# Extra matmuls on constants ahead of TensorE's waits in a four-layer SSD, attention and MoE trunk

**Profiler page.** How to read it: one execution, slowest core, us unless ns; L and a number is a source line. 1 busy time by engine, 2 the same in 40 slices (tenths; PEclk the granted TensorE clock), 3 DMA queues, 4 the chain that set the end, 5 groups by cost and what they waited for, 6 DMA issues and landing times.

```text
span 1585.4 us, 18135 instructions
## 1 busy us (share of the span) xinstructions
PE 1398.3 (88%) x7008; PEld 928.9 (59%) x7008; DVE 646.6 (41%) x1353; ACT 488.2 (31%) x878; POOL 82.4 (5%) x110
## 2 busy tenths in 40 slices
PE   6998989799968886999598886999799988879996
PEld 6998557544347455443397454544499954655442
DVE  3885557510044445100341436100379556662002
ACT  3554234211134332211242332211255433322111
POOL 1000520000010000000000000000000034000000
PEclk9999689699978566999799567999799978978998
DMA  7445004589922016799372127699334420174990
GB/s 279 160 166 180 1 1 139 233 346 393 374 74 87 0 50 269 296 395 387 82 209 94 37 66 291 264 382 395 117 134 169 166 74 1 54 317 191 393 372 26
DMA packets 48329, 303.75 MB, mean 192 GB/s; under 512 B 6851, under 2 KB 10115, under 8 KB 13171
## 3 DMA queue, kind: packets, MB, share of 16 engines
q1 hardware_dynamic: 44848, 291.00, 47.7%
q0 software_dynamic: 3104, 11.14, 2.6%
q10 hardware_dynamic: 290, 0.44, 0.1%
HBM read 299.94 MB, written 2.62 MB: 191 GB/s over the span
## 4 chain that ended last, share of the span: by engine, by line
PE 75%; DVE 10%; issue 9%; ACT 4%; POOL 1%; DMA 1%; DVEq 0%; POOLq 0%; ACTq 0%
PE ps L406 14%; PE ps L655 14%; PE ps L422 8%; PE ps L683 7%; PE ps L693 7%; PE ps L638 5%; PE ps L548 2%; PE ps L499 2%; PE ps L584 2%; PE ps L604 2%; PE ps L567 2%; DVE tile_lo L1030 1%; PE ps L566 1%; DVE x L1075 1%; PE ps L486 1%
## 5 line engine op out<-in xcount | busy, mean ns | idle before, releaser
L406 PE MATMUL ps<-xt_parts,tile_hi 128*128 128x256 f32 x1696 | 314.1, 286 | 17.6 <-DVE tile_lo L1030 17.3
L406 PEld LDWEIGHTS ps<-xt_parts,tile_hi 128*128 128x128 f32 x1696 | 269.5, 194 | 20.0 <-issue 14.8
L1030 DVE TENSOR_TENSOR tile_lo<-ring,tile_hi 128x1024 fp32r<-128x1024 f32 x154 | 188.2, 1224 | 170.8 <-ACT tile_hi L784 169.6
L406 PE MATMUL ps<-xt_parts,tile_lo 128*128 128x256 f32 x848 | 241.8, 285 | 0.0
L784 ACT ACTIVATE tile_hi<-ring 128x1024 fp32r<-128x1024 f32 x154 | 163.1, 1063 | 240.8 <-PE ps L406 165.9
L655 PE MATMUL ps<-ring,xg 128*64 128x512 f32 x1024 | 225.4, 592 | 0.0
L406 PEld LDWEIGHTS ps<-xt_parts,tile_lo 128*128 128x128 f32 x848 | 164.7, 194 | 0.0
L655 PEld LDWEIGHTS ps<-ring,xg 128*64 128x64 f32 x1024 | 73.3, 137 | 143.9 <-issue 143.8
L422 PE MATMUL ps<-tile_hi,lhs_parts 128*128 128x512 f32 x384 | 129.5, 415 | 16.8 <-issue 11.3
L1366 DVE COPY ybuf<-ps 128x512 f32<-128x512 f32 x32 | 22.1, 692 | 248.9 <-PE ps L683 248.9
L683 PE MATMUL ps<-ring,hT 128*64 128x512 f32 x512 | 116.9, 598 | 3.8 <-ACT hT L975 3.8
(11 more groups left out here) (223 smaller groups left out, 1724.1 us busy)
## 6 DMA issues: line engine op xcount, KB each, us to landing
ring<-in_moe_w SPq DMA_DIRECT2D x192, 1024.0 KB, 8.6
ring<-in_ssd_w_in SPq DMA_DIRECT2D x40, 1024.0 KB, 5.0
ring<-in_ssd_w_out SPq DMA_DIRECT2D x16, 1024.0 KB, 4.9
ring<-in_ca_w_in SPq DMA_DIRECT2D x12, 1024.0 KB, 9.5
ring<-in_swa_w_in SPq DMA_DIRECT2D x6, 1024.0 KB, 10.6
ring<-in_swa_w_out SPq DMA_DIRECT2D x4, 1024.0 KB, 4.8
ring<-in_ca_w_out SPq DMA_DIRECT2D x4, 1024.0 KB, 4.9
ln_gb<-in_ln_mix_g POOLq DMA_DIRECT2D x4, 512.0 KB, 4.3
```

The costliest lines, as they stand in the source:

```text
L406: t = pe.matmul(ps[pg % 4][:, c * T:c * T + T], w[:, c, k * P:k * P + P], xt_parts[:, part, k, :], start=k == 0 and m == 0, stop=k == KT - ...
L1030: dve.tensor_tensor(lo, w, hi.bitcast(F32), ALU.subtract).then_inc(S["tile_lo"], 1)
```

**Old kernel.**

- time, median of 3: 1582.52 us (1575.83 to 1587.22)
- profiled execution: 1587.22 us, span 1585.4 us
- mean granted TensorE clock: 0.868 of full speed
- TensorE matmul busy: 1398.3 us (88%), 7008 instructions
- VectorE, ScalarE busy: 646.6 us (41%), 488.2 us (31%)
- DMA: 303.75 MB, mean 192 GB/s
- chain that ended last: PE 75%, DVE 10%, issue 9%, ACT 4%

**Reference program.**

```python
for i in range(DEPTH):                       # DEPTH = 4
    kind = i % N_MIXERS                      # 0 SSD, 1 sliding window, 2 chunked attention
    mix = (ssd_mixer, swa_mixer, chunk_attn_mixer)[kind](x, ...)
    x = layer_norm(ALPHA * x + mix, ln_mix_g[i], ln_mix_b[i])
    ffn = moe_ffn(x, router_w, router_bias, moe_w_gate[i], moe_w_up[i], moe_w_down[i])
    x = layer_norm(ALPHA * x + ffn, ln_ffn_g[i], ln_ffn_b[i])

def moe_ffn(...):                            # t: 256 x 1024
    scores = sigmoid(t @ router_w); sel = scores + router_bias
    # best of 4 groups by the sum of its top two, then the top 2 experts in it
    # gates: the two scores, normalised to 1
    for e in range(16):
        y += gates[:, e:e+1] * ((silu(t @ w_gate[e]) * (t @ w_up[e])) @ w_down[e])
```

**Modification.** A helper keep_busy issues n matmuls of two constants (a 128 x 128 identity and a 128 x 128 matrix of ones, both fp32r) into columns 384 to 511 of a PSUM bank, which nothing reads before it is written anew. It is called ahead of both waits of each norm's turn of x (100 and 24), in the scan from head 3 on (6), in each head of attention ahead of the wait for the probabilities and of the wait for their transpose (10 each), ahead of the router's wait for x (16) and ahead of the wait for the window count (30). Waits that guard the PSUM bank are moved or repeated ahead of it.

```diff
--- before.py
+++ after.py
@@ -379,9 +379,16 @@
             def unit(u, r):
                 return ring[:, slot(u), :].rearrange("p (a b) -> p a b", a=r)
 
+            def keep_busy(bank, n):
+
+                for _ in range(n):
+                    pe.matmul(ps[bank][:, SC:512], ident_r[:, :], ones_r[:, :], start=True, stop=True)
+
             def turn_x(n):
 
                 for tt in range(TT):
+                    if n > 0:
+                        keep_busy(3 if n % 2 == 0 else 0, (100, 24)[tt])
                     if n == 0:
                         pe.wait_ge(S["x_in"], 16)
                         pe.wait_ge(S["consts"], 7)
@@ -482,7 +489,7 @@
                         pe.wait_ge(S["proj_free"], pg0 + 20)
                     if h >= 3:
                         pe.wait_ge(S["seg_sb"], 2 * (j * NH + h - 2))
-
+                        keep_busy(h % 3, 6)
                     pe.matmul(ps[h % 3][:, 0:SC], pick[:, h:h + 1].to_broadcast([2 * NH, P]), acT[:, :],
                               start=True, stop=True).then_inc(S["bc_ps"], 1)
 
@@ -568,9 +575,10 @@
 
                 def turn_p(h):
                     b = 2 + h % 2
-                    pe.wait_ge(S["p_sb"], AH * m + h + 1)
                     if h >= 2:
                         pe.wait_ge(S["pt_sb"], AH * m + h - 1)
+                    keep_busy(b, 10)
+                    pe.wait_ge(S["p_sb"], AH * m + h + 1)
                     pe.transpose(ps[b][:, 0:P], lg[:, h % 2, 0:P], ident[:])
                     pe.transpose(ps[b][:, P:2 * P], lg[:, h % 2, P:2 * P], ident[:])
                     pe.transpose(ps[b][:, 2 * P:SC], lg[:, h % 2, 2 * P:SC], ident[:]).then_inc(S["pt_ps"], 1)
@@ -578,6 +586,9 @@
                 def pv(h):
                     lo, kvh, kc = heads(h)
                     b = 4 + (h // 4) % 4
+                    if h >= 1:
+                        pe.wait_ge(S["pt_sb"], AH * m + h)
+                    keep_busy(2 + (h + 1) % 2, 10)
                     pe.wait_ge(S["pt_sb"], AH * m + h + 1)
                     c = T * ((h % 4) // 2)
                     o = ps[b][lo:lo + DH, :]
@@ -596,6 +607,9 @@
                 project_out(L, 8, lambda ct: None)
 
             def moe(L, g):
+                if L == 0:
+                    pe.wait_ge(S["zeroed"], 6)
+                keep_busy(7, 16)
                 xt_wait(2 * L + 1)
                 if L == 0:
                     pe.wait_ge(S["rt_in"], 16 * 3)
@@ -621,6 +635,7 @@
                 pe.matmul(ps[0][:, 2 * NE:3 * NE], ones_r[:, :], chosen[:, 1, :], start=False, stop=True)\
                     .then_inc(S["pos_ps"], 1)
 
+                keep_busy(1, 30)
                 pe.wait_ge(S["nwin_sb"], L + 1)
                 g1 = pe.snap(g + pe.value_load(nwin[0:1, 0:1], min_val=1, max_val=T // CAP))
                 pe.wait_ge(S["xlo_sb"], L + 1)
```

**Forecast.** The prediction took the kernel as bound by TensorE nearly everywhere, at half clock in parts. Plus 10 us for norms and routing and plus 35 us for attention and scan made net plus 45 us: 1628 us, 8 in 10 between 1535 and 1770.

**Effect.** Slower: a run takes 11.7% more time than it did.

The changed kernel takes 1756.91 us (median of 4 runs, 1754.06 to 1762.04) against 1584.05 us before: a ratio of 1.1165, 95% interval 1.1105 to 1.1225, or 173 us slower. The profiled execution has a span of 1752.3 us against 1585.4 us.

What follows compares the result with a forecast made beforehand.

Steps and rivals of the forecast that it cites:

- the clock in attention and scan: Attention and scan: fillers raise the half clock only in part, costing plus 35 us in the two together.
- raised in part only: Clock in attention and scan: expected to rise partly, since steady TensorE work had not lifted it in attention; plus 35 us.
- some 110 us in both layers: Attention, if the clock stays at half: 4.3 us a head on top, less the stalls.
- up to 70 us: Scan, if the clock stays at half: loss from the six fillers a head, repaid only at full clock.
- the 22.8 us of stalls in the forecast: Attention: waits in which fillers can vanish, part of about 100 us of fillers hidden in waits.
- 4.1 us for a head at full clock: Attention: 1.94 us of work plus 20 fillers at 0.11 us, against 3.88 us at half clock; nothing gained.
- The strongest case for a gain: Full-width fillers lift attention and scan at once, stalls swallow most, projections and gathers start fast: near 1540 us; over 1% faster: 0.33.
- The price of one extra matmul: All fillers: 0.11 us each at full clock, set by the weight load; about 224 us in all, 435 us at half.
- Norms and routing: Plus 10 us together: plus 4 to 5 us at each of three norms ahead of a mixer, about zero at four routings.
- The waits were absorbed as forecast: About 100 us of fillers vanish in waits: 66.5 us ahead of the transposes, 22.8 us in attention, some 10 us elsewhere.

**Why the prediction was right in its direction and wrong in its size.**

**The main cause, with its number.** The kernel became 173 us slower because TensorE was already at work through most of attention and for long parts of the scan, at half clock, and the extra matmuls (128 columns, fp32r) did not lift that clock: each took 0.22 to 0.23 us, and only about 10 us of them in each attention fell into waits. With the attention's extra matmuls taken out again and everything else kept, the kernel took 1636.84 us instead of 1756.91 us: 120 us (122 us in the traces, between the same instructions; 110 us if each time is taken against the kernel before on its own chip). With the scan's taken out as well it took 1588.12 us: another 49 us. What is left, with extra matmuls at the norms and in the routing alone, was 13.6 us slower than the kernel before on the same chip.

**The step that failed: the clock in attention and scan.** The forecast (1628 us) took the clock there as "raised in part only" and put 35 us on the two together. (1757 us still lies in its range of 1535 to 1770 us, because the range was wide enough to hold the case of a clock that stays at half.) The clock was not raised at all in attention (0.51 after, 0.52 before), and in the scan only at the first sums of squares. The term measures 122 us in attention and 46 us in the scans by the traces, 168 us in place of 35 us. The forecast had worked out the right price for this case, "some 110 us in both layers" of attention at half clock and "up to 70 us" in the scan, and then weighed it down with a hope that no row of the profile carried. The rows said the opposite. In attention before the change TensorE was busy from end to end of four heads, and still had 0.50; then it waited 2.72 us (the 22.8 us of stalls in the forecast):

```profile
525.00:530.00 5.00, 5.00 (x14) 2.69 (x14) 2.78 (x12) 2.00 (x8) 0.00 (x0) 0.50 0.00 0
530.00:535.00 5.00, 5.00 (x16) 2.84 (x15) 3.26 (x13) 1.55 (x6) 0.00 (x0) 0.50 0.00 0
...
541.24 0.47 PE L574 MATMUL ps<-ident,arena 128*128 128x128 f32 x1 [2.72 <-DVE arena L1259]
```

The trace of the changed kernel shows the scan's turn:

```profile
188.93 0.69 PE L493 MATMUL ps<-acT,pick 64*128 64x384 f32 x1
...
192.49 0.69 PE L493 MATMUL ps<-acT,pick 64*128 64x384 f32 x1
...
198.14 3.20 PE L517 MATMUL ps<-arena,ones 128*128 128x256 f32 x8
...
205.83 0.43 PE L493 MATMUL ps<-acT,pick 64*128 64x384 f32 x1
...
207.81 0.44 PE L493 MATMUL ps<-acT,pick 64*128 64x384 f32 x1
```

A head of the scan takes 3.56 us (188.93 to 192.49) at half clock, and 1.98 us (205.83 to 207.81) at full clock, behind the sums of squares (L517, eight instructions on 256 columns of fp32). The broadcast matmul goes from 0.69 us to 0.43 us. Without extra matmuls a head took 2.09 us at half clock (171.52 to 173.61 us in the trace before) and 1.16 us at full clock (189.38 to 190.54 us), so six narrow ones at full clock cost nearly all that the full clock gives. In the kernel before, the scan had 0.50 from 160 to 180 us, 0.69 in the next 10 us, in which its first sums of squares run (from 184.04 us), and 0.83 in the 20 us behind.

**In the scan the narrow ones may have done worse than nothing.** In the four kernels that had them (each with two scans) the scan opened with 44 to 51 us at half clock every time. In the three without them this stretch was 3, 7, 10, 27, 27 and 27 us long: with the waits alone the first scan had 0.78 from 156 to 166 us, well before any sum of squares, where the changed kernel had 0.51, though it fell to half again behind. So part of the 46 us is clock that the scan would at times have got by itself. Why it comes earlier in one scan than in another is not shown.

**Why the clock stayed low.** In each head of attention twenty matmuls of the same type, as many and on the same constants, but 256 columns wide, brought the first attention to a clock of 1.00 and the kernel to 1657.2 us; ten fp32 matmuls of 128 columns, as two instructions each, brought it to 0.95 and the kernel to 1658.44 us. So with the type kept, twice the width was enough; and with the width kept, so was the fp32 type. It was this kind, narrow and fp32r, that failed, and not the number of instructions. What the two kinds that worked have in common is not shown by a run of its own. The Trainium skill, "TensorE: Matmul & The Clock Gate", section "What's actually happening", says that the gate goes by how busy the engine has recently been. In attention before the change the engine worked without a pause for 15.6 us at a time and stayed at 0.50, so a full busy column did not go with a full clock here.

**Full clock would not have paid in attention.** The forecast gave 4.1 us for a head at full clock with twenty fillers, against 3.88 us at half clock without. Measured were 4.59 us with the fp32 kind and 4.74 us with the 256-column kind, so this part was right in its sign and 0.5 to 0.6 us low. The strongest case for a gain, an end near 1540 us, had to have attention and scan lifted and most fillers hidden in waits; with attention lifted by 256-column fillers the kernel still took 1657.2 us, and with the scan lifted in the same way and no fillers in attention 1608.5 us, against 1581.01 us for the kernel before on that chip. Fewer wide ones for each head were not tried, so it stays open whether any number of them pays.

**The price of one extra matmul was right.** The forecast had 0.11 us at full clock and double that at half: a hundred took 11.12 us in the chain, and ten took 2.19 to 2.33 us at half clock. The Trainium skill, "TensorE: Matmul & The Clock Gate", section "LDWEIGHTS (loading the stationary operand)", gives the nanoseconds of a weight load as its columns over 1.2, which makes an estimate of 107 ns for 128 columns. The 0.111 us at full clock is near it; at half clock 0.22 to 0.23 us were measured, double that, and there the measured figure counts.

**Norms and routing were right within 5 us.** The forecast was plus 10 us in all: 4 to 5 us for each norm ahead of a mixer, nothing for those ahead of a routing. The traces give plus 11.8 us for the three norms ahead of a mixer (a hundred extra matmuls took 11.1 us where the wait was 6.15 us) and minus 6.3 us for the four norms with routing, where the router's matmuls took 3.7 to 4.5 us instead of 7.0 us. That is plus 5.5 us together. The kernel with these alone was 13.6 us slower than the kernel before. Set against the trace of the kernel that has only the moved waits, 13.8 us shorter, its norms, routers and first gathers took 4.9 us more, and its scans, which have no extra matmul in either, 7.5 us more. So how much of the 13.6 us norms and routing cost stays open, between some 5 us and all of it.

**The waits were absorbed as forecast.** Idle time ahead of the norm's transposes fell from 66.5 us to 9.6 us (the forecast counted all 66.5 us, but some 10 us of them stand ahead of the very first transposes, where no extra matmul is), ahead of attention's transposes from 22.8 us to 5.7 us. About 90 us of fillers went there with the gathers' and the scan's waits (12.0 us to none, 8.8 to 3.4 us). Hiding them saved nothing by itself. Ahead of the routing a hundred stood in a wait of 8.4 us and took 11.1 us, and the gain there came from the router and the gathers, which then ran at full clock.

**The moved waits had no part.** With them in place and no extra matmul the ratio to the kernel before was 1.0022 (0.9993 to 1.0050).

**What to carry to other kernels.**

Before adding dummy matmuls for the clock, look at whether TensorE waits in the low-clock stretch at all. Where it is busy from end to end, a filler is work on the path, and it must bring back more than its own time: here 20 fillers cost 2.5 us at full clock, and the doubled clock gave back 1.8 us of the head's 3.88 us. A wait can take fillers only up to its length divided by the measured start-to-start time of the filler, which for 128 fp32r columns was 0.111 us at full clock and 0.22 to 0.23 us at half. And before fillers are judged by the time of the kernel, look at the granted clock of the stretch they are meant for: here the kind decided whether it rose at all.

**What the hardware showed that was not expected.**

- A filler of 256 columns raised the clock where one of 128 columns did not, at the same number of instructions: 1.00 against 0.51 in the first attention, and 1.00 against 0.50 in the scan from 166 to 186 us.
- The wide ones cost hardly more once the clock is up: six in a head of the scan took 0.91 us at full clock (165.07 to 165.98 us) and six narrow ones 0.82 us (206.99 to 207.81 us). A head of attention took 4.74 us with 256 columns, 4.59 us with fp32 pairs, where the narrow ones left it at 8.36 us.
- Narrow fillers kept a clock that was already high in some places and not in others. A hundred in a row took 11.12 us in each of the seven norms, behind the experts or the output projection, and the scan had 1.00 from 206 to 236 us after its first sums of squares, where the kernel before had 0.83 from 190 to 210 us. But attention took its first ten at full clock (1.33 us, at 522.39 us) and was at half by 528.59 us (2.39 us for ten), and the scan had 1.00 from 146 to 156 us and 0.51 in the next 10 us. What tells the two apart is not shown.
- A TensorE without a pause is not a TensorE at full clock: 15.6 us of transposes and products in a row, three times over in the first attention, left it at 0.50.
- - - - -
> _Work required_: Word for word, restate the lines of the data above that fall between the line holding "The changed kernel takes" and the line holding "Steps and rivals", inclusive, and no other lines.

> _Answer for this exercise_:
The changed kernel takes 1756.91 us (median of 4 runs, 1754.06 to 1762.04) against 1584.05 us before: a ratio of 1.1165, 95% interval 1.1105 to 1.1225, or 173 us slower. The profiled execution has a span of 1752.3 us against 1585.4 us.

What follows compares the result with a forecast made beforehand.

Steps and rivals of the forecast that it cites:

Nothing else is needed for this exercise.